> **What you have to do**
The span to repeat in the listing below runs from the line containing "and b == (6" to the line containing "sc.wait_ge(part_done, 8 * p + 2)", inclusive. Repeat it exactly, and only it.

> **Records provided**
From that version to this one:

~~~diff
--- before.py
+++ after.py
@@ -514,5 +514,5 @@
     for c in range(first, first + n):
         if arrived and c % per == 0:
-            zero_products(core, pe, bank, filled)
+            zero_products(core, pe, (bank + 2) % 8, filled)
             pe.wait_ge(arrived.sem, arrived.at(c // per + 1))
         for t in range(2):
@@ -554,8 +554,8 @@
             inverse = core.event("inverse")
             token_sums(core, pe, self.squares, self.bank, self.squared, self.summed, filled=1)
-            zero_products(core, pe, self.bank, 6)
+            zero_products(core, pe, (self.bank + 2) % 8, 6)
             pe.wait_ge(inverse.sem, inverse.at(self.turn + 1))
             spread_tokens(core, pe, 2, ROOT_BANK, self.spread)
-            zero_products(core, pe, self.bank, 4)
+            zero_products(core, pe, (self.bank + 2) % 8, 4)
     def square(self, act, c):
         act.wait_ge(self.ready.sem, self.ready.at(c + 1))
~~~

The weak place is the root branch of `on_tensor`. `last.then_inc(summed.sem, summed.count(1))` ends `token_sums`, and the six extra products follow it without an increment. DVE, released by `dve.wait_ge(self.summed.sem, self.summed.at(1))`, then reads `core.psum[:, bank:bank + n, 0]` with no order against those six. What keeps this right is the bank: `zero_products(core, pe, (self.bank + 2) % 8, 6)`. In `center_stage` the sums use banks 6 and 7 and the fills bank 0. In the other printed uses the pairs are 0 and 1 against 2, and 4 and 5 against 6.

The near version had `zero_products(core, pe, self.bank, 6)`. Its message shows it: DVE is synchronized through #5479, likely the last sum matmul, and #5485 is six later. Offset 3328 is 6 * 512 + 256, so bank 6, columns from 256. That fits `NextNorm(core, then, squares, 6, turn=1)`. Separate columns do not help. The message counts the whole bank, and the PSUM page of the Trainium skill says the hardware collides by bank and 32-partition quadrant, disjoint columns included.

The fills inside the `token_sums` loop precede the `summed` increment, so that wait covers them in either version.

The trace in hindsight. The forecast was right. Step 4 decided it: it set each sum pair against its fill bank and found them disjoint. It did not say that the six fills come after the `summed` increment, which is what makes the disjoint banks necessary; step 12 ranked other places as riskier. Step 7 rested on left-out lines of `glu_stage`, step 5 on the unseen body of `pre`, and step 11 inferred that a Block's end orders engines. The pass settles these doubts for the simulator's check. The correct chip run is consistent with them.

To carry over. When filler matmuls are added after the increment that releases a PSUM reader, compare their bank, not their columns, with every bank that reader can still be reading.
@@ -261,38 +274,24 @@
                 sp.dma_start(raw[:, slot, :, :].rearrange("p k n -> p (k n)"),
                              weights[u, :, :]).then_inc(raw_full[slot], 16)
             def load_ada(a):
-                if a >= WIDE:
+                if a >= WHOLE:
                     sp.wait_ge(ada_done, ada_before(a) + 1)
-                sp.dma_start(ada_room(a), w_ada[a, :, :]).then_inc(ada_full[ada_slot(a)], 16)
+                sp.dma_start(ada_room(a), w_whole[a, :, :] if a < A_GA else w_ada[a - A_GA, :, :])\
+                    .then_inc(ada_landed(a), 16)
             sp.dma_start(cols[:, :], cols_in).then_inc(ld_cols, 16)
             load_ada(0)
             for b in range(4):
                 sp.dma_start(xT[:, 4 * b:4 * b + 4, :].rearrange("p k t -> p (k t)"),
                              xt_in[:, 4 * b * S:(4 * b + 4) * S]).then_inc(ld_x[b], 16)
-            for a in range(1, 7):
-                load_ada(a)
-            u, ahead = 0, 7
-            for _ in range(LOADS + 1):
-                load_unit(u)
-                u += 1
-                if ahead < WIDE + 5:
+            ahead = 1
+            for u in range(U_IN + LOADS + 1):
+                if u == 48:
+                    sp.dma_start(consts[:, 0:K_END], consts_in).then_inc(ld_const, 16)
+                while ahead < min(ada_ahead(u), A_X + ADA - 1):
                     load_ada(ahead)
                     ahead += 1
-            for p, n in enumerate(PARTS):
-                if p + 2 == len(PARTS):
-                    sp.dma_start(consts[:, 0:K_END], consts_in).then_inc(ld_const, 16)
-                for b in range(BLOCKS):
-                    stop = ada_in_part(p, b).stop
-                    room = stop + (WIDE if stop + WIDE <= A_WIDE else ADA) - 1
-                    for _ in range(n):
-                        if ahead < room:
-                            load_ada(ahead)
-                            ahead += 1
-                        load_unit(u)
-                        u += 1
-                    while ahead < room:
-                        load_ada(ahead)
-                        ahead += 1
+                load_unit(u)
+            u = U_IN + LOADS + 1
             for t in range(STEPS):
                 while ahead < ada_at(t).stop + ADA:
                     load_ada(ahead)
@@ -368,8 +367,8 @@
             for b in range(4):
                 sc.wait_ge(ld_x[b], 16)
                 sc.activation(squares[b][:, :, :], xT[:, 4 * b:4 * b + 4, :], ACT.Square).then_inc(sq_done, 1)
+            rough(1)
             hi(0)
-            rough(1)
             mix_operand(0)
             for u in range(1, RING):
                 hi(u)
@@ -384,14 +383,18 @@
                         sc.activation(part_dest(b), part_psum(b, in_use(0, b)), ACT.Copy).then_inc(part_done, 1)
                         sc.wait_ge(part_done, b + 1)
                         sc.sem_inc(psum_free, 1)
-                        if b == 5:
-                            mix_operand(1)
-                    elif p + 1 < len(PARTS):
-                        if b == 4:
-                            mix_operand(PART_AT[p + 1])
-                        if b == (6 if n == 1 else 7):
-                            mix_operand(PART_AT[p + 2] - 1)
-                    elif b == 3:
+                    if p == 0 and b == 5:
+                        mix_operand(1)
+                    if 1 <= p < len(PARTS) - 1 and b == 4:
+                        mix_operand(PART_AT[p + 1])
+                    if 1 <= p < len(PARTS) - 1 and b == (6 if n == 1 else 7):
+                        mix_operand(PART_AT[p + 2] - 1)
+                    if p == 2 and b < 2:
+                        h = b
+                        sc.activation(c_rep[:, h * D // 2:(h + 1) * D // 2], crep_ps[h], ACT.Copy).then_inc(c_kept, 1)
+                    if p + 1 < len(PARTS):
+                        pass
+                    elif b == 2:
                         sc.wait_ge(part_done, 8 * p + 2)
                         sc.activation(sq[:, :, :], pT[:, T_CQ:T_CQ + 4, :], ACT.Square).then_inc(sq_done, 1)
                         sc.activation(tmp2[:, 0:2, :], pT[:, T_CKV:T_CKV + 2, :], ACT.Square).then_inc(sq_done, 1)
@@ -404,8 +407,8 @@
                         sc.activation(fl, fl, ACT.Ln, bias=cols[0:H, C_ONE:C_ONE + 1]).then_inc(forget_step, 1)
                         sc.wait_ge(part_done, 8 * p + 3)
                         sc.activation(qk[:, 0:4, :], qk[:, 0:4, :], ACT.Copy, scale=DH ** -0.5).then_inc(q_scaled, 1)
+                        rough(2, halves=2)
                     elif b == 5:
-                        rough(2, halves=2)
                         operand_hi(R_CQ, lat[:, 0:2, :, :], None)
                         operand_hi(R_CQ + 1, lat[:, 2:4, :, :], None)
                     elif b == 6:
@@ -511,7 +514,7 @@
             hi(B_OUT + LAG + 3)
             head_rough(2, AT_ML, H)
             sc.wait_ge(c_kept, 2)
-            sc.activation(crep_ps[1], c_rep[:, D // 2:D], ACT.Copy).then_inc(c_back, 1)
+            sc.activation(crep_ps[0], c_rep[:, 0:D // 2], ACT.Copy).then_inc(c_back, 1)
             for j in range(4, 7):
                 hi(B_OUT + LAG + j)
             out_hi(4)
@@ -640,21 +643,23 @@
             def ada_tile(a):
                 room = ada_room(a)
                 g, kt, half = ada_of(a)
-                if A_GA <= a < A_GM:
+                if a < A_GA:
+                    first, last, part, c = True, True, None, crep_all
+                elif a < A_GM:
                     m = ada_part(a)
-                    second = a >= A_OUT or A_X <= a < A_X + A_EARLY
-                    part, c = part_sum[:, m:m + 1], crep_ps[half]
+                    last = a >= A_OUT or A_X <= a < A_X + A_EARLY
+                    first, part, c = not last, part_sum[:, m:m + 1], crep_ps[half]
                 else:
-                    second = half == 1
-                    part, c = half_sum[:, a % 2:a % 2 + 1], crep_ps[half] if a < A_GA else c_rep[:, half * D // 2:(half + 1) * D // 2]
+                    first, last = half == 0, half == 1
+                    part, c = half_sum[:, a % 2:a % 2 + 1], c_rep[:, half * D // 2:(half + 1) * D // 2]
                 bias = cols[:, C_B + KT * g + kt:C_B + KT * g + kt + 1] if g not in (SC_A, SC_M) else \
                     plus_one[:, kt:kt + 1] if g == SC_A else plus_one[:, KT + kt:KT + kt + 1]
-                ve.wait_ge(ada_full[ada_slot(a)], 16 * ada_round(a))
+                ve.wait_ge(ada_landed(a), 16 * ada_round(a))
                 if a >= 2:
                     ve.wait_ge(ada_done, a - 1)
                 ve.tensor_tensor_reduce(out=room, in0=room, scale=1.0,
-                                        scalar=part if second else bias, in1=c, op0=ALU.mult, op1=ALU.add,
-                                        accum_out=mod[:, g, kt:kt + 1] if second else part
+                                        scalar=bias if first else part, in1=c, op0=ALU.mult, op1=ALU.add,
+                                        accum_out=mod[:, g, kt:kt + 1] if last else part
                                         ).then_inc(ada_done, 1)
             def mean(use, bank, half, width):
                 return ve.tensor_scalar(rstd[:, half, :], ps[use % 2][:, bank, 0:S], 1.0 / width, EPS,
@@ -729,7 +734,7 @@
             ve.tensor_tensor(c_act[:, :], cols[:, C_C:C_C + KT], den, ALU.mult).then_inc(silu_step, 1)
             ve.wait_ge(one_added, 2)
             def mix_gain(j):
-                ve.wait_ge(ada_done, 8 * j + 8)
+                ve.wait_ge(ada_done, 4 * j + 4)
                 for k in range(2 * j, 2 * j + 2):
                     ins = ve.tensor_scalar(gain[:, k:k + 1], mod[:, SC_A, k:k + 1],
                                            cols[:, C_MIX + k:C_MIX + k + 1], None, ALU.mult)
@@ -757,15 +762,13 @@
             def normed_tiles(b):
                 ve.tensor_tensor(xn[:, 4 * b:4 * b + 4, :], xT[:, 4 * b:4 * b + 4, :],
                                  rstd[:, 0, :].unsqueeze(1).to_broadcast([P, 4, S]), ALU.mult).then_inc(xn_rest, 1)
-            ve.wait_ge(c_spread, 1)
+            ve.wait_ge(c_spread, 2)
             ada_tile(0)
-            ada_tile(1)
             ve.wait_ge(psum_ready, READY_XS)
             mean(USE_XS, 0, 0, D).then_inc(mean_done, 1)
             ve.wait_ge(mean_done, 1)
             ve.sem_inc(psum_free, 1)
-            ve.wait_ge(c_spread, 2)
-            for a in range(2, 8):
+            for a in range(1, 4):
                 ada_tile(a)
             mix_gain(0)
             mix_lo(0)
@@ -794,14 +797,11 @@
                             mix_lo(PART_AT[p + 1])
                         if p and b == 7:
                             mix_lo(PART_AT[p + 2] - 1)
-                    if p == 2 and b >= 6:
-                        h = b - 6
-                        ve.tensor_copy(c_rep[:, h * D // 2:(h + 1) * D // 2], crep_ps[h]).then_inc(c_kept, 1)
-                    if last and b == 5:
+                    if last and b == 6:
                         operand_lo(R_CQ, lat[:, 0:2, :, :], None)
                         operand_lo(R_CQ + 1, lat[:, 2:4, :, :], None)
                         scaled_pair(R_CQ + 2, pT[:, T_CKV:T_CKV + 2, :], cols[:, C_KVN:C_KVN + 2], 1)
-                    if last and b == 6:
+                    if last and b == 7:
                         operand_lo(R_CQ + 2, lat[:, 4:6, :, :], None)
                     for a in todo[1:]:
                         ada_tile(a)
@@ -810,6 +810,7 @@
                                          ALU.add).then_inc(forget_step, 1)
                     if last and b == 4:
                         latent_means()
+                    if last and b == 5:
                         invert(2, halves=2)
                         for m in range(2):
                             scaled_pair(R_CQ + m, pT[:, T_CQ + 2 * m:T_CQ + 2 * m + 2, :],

> **Task response**
+                    if 1 <= p < len(PARTS) - 1 and b == (6 if n == 1 else 7):
+                        mix_operand(PART_AT[p + 2] - 1)
+                    if p == 2 and b < 2:
+                        h = b
+                        sc.activation(c_rep[:, h * D // 2:(h + 1) * D // 2], crep_ps[h], ACT.Copy).then_inc(c_kept, 1)
+                    if p + 1 < len(PARTS):
+                        pass
+                    elif b == 2:
                         sc.wait_ge(part_done, 8 * p + 2)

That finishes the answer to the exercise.